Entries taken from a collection

────

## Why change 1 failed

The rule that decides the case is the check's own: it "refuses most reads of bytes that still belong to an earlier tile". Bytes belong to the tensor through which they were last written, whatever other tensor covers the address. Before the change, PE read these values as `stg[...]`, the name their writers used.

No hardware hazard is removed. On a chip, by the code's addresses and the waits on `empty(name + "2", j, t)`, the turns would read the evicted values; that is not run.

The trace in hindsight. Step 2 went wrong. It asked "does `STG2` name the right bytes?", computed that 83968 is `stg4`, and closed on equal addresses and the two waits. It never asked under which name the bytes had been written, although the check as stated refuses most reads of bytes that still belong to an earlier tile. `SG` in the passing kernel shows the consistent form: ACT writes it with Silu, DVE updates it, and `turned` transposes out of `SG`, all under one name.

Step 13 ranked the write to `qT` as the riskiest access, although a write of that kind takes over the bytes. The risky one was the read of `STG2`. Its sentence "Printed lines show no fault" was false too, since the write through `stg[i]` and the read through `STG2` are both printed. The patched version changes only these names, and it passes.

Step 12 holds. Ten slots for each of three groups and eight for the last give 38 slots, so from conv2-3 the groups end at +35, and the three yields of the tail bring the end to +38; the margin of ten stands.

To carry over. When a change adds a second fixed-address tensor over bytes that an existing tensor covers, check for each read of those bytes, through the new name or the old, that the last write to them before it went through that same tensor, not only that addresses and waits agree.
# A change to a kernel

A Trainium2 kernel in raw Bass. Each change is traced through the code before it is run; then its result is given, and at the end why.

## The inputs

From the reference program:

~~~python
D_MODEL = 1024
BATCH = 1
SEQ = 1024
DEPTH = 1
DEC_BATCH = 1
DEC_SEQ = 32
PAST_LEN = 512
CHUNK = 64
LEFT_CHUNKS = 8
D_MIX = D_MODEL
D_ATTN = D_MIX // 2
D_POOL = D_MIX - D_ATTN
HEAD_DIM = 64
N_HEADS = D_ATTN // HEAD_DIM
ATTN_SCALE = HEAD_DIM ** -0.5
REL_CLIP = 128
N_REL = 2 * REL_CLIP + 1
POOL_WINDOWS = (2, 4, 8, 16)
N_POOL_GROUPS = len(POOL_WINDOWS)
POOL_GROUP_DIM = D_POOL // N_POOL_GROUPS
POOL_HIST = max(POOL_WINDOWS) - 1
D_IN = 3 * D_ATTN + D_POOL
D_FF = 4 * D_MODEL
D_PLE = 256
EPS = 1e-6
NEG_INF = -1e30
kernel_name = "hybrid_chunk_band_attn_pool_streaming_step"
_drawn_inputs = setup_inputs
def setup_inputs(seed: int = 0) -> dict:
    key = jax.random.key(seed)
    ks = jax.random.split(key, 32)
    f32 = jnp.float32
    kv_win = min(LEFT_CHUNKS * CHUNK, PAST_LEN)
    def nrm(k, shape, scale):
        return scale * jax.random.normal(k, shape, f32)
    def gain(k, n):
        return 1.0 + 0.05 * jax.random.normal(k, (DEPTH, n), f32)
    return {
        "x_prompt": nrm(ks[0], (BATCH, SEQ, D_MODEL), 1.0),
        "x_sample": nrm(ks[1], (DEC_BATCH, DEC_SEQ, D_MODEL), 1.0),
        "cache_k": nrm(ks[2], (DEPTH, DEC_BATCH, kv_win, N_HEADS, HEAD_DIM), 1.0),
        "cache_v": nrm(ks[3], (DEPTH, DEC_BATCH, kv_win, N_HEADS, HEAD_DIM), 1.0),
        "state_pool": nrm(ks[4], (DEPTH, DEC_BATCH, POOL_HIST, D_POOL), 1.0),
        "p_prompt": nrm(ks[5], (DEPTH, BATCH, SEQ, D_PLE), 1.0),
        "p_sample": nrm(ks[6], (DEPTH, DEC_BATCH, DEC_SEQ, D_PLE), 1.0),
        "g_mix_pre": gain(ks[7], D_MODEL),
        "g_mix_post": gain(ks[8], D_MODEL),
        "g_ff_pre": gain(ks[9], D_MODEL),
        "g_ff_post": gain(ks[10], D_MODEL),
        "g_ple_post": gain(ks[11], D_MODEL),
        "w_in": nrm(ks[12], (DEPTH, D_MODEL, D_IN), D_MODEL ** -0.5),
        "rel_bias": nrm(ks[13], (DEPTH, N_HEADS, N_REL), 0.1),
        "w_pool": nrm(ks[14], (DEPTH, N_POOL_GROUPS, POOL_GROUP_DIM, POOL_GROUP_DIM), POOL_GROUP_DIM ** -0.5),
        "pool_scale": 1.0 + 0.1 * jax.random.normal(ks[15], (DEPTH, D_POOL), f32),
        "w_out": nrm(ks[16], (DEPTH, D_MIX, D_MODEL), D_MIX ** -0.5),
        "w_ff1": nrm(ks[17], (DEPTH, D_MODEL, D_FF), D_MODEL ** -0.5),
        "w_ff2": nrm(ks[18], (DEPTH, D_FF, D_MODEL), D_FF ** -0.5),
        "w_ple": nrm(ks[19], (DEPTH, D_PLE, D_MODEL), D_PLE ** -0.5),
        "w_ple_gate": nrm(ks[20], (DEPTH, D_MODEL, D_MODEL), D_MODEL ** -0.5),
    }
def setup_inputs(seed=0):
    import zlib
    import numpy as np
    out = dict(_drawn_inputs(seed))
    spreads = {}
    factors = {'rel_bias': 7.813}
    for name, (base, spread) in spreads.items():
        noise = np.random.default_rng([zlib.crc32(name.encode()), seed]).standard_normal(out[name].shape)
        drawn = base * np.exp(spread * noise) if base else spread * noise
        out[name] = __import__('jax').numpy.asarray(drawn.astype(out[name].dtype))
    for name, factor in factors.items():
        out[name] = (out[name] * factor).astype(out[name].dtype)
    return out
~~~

────

Across the entries above, find the lines with the string "still" and copy them.

The rule that decides the case is the check's own: it "refuses most reads of bytes that still belong to an earlier tile". Bytes belong to the tensor through which they were last written, whatever other tensor covers the address. Before the change, PE read these values as `stg[...]`, the name their writers used.
The trace in hindsight. Step 2 went wrong. It asked "does `STG2` name the right bytes?", computed that 83968 is `stg4`, and closed on equal addresses and the two waits. It never asked under which name the bytes had been written, although the check as stated refuses most reads of bytes that still belong to an earlier tile. `SG` in the passing kernel shows the consistent form: ACT writes it with Silu, DVE updates it, and `turned` transposes out of `SG`, all under one name.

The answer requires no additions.